# [Supplied records]
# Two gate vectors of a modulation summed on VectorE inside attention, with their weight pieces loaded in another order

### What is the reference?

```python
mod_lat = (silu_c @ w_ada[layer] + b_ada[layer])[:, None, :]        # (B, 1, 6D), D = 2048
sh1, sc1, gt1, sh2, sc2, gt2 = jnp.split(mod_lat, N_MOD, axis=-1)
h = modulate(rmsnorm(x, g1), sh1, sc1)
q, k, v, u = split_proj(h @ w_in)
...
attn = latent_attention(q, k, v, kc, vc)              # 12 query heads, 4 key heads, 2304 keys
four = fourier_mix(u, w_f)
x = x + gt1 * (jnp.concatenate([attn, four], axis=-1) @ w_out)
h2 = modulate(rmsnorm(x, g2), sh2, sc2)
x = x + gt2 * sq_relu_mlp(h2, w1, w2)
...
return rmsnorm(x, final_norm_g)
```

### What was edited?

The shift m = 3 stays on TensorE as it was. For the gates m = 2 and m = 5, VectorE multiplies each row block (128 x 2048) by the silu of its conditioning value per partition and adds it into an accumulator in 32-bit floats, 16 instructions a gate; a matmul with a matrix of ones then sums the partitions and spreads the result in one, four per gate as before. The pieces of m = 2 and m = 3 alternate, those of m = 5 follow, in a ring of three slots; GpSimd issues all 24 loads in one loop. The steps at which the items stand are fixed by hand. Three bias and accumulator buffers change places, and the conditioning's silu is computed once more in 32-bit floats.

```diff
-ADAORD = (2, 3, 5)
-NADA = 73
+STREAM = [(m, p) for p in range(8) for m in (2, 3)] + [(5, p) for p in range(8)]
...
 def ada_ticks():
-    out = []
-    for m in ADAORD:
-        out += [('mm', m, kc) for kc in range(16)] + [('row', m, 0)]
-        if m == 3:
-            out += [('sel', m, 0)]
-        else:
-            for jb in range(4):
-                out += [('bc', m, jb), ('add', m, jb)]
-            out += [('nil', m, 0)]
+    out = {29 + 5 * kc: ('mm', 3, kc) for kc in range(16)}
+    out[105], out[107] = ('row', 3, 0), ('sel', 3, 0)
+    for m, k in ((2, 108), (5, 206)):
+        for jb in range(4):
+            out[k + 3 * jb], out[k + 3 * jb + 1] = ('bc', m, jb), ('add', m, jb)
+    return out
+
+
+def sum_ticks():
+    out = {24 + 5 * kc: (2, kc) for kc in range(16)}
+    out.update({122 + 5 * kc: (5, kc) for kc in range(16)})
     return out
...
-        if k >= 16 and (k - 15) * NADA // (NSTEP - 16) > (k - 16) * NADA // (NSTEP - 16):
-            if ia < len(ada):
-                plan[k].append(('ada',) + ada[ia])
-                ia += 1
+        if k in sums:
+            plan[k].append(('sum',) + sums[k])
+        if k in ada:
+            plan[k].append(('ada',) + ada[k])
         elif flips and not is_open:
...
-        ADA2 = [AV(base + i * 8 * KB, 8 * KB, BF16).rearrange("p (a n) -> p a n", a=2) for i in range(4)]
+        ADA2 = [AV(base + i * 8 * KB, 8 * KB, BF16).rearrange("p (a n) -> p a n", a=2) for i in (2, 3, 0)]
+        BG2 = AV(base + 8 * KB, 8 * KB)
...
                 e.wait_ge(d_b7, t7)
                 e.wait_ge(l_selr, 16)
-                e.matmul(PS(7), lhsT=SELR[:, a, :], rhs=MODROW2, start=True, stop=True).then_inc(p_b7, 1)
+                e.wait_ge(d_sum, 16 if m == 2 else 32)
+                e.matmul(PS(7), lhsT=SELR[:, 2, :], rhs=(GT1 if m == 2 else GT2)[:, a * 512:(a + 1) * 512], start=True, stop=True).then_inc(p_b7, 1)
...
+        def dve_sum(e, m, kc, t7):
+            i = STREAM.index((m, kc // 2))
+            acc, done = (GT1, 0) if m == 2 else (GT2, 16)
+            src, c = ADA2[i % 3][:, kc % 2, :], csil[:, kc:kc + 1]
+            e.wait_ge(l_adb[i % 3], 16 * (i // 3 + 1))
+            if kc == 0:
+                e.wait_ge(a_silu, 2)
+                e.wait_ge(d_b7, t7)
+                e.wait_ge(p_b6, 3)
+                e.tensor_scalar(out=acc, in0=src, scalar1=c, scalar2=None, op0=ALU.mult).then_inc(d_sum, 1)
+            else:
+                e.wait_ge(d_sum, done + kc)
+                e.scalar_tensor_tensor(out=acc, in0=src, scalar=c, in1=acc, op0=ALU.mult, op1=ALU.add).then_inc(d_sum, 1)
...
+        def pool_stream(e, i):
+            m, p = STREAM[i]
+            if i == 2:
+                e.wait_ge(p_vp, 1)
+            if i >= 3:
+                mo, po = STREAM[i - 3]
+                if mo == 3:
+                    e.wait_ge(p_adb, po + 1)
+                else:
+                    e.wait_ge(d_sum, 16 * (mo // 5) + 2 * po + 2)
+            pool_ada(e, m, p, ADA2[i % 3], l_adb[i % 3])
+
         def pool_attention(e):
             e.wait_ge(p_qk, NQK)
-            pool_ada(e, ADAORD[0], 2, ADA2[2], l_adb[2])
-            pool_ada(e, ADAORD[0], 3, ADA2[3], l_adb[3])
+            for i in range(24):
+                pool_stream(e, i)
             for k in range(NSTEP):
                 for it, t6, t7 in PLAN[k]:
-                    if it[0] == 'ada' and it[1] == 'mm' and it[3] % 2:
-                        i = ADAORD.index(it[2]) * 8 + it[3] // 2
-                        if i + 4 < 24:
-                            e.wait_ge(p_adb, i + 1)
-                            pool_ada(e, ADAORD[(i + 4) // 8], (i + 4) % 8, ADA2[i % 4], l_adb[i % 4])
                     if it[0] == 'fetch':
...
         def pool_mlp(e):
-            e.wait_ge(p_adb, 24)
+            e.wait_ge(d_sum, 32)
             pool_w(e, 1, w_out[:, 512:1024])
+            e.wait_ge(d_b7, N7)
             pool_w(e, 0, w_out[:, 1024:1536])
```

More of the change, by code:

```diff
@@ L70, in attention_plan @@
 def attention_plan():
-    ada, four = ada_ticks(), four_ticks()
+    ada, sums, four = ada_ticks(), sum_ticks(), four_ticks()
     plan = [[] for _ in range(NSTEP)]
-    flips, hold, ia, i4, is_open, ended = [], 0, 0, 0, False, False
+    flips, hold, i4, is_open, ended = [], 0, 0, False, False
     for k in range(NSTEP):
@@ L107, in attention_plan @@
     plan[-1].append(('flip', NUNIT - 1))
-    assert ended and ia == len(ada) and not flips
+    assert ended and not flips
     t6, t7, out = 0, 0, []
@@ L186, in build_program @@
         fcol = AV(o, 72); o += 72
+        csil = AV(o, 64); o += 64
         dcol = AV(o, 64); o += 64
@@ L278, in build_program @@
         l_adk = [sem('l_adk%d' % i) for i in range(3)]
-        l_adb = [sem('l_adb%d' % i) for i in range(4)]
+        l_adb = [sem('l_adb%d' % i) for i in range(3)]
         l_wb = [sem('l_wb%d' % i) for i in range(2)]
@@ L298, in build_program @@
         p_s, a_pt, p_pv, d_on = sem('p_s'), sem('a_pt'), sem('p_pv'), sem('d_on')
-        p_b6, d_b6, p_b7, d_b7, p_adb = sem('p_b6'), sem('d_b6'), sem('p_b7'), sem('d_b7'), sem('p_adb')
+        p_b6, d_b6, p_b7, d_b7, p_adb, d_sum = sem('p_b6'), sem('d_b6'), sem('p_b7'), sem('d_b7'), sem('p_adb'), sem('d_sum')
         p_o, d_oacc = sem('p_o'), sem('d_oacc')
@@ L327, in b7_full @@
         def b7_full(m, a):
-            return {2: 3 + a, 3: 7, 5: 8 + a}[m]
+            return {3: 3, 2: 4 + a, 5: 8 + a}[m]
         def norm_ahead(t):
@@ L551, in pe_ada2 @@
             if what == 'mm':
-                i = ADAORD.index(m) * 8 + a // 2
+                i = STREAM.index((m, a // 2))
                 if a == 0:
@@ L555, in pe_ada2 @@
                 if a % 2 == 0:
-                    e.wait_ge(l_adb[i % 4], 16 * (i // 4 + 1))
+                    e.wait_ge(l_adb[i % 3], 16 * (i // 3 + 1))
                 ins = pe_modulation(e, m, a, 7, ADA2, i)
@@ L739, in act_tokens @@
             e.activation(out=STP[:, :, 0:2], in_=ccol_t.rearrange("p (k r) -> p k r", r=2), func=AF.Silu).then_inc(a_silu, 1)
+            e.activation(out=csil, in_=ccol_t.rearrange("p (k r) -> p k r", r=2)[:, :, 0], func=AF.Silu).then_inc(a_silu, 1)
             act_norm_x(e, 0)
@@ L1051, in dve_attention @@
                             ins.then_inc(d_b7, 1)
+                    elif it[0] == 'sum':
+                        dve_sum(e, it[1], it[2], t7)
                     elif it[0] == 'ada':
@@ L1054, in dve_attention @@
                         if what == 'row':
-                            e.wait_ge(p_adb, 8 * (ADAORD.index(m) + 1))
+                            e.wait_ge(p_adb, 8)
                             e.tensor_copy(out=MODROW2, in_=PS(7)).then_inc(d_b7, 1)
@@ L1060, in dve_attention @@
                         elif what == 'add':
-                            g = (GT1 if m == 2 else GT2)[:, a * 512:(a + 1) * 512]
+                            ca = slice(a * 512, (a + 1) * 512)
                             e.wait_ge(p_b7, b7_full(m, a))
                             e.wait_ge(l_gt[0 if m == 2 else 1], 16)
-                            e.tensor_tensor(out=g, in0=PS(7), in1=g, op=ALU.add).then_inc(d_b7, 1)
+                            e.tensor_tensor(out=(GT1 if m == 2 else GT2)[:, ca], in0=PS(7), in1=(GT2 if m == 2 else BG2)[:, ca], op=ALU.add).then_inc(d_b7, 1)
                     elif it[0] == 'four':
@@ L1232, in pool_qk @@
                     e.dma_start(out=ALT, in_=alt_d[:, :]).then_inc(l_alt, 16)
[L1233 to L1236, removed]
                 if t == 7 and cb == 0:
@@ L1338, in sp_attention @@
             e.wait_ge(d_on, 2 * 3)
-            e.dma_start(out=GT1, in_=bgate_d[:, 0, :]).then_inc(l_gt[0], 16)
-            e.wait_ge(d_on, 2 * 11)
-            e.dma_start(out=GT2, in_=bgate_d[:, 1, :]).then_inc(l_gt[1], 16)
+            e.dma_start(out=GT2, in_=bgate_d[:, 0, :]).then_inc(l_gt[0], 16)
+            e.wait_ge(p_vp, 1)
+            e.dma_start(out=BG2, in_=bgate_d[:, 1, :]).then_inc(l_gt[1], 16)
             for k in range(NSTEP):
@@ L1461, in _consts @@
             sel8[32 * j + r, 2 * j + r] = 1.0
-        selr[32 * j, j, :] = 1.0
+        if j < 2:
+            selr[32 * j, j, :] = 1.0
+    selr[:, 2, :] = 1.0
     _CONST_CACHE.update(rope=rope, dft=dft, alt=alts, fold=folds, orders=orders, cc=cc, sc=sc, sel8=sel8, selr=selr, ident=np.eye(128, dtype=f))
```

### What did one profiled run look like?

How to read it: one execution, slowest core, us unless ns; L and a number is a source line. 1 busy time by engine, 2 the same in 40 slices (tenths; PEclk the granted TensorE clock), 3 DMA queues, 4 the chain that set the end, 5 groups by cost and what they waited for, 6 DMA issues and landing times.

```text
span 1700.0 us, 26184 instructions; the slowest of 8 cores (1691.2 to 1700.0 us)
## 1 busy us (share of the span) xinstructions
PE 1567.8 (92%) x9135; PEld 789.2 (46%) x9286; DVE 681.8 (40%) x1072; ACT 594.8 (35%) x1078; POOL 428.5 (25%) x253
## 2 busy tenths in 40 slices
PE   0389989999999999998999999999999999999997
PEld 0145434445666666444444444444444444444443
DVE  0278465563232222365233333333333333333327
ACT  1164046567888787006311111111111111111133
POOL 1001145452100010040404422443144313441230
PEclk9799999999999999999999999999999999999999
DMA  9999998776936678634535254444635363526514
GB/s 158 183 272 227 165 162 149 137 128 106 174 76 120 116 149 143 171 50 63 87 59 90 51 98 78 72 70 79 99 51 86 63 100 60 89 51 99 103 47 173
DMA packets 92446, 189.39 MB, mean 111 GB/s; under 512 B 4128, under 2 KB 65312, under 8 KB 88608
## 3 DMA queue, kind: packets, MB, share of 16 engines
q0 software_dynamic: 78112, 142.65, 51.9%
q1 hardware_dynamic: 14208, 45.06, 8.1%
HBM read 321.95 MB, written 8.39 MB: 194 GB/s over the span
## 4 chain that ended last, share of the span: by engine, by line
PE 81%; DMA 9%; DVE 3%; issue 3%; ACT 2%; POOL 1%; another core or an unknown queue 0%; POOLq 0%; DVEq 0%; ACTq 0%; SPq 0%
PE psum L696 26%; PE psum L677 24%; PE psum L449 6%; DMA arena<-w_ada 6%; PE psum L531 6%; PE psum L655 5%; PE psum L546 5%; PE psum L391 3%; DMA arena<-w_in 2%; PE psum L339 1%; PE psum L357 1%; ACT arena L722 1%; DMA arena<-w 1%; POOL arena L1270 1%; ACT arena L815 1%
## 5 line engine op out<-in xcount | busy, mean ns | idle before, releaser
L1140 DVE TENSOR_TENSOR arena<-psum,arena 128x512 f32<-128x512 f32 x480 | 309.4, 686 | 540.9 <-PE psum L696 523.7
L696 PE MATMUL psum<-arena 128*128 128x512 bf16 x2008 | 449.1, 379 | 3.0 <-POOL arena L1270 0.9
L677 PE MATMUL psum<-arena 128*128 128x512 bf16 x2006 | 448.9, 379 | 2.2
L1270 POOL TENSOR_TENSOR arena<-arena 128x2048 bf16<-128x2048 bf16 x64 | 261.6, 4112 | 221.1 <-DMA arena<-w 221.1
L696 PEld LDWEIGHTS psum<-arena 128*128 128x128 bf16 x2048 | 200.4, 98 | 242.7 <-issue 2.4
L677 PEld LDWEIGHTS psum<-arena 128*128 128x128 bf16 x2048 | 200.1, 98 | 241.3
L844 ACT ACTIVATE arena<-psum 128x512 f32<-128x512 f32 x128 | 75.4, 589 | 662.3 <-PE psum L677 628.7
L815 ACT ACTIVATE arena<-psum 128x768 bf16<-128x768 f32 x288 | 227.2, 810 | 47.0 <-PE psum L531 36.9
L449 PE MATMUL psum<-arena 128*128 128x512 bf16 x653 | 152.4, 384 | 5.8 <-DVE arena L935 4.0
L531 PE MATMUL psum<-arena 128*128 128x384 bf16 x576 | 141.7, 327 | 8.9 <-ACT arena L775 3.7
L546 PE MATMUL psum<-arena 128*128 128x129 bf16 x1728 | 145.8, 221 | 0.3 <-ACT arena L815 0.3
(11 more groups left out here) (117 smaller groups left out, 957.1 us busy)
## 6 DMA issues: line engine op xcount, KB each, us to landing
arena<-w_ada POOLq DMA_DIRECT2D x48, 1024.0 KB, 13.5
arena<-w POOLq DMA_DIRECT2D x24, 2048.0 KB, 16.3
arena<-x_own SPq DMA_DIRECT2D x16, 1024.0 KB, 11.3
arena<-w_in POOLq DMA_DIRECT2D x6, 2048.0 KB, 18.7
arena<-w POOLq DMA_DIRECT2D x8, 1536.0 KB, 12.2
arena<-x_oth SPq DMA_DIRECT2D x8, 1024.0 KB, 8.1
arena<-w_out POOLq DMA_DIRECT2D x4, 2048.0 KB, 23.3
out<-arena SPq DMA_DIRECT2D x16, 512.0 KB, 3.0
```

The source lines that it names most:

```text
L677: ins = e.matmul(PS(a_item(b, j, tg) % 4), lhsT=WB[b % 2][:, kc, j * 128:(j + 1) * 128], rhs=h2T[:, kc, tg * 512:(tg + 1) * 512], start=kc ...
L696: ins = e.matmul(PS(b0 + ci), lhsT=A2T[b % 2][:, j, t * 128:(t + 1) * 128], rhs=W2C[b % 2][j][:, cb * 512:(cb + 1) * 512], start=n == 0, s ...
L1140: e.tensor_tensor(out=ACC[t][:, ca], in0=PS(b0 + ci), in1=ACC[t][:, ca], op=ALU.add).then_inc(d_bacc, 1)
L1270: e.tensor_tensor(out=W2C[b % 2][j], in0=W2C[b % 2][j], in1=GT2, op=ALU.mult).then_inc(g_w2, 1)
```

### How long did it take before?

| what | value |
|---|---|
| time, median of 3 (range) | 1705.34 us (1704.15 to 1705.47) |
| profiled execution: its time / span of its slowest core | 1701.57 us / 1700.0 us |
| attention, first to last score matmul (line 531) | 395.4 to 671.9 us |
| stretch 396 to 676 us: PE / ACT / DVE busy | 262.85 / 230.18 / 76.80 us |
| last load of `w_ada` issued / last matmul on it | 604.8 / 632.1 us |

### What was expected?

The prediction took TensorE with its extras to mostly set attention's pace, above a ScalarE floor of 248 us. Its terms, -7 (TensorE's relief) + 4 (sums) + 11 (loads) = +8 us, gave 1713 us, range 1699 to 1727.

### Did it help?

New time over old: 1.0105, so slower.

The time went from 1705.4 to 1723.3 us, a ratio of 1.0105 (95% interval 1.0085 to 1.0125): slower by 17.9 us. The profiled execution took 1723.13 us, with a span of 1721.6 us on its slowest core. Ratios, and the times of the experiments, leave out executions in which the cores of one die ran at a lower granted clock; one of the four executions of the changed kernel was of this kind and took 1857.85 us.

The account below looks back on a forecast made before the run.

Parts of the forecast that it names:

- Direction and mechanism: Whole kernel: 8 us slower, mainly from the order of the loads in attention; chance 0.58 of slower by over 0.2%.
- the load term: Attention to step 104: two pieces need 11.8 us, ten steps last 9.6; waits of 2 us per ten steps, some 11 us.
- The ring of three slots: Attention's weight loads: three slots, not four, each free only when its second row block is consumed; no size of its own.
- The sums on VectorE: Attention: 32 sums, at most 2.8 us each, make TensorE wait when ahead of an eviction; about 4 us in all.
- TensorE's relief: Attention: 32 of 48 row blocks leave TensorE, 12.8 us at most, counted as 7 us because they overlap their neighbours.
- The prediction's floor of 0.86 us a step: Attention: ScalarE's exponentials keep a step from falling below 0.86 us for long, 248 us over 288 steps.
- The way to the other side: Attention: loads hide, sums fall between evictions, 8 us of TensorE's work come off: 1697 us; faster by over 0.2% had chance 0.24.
--
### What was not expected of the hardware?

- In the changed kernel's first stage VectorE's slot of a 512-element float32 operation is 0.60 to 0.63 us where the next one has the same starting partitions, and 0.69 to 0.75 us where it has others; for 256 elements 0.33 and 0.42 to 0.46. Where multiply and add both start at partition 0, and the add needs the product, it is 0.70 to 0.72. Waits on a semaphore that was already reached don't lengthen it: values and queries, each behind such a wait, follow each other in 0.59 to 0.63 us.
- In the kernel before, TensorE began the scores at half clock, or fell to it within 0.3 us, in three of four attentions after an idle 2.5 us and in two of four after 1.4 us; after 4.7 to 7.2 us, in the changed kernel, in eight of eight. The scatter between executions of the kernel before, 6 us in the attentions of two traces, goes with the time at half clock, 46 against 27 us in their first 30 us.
...
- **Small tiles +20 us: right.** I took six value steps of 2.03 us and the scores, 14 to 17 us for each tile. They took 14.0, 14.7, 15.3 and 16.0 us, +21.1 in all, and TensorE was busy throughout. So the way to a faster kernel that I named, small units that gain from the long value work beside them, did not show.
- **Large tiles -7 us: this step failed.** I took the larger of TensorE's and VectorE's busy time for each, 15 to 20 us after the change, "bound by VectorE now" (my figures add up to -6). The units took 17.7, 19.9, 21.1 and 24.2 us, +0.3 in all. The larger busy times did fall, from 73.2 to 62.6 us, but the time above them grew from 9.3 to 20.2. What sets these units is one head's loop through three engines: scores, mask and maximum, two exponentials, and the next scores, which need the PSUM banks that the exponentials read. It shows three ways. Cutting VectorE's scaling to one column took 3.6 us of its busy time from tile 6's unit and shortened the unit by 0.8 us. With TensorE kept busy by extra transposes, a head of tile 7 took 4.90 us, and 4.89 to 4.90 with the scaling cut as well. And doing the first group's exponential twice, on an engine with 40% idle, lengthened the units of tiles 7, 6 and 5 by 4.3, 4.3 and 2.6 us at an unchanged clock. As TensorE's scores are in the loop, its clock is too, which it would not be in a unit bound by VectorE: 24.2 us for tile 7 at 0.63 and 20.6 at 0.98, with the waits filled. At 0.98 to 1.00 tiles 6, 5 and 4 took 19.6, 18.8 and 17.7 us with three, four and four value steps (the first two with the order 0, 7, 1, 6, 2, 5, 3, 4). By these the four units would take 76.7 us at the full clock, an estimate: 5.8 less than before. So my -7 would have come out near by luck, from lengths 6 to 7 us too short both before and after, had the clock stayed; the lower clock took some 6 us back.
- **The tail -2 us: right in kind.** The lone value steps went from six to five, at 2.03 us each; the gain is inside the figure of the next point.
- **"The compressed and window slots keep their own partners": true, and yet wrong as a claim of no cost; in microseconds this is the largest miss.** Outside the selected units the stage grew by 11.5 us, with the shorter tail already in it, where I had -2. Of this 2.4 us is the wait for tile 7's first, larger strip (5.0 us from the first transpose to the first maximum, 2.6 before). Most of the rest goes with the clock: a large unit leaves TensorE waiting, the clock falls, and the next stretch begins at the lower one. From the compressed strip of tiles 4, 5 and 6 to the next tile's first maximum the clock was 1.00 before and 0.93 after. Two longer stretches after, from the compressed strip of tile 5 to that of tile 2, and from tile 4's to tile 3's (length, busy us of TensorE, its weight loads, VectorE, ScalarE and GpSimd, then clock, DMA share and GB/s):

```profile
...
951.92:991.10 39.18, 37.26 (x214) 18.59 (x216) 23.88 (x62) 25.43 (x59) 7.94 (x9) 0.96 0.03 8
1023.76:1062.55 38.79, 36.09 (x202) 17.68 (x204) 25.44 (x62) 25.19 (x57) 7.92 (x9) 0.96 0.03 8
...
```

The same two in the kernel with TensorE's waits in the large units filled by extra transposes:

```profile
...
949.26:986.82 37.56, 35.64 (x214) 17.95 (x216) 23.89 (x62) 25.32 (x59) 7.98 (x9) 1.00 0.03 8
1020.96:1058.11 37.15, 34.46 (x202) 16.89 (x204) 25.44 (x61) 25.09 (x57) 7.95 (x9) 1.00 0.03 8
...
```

# [Your assignment]
The answer must consist of each line from the entries that contains the string "tenths".

# [Response]
How to read it: one execution, slowest core, us unless ns; L and a number is a source line. 1 busy time by engine, 2 the same in 40 slices (tenths; PEclk the granted TensorE clock), 3 DMA queues, 4 the chain that set the end, 5 groups by cost and what they waited for, 6 DMA issues and landing times.
## 2 busy tenths in 40 slices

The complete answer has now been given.